WHAT TO DO: Below are records. Find each line in them that holds the word "bounds" and copy it.
Start of INPUT DATA
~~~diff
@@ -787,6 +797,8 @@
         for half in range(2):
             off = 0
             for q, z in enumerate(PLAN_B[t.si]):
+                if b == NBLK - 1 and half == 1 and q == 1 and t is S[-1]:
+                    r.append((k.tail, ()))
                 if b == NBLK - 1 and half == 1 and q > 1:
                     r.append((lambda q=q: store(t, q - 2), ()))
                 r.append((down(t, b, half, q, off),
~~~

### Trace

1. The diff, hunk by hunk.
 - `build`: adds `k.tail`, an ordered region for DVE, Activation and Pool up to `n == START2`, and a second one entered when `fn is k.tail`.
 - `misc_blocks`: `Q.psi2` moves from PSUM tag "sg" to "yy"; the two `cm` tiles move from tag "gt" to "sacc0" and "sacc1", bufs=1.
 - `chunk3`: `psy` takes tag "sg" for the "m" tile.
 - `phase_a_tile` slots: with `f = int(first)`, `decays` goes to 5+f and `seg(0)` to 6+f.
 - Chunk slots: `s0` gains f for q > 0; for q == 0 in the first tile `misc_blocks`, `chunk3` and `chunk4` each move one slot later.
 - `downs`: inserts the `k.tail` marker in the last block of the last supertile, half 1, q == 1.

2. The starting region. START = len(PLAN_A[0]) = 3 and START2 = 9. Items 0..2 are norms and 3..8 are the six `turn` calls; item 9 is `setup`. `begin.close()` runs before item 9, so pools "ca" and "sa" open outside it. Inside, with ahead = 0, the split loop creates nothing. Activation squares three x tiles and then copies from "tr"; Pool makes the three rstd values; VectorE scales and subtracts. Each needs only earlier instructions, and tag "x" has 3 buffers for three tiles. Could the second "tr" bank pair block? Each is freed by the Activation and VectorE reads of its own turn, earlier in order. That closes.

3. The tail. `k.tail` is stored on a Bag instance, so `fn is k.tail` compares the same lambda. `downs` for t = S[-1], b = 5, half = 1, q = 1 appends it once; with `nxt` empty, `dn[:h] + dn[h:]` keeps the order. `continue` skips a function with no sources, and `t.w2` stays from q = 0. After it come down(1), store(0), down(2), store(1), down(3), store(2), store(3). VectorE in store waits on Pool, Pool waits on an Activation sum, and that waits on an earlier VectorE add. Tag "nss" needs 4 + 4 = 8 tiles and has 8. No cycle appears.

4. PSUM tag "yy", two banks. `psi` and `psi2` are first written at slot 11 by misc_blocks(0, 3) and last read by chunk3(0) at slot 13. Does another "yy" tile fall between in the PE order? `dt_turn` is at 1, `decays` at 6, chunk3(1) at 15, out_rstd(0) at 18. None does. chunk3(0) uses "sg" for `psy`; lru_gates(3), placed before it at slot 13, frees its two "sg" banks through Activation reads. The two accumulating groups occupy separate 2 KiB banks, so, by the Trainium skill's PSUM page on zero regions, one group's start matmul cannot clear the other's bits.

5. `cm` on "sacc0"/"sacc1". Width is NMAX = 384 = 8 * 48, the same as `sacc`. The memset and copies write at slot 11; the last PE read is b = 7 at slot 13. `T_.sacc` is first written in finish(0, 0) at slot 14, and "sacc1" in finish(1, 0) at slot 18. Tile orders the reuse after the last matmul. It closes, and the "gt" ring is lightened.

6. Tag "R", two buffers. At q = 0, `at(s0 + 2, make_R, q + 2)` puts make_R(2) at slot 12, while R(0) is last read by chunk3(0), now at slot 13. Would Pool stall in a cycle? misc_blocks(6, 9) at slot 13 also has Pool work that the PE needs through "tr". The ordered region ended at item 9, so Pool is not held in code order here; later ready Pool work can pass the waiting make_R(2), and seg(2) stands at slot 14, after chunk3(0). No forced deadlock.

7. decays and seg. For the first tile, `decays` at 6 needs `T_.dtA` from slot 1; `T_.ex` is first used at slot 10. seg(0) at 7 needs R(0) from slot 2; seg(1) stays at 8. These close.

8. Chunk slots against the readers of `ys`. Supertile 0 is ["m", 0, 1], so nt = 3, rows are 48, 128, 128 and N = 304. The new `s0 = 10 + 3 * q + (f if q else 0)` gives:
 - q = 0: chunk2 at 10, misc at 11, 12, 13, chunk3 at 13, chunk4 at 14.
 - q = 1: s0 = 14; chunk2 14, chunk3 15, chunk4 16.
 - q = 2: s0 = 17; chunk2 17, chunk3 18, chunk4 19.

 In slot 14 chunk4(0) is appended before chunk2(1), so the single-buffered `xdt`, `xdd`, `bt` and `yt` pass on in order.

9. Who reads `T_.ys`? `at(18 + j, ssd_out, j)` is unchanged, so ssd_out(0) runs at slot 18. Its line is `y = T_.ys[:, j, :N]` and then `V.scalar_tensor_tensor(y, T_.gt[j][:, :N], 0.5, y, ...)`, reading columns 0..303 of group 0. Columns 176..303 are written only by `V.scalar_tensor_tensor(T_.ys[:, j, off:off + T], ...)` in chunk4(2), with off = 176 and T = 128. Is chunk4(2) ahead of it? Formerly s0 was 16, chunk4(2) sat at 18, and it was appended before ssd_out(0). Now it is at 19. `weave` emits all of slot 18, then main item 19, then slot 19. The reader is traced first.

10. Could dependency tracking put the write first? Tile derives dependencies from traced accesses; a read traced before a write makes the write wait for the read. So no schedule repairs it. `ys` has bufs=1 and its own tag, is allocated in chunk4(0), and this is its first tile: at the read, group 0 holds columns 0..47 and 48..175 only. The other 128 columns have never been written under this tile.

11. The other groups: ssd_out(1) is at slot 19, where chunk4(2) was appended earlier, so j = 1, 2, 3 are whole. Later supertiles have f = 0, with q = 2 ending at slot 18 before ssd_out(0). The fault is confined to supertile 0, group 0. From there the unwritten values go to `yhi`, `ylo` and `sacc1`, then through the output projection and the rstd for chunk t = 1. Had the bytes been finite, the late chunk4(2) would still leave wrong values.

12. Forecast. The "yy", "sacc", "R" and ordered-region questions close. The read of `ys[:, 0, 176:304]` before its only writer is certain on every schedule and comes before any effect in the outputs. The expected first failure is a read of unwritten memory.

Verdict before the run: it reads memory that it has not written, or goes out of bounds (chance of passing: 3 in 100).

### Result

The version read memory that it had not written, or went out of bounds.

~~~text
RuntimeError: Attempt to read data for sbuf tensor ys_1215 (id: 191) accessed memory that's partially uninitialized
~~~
End of INPUT DATA
EXERCISE ANSWER:
Verdict before the run: it reads memory that it has not written, or goes out of bounds (chance of passing: 3 in 100).
The version read memory that it had not written, or went out of bounds.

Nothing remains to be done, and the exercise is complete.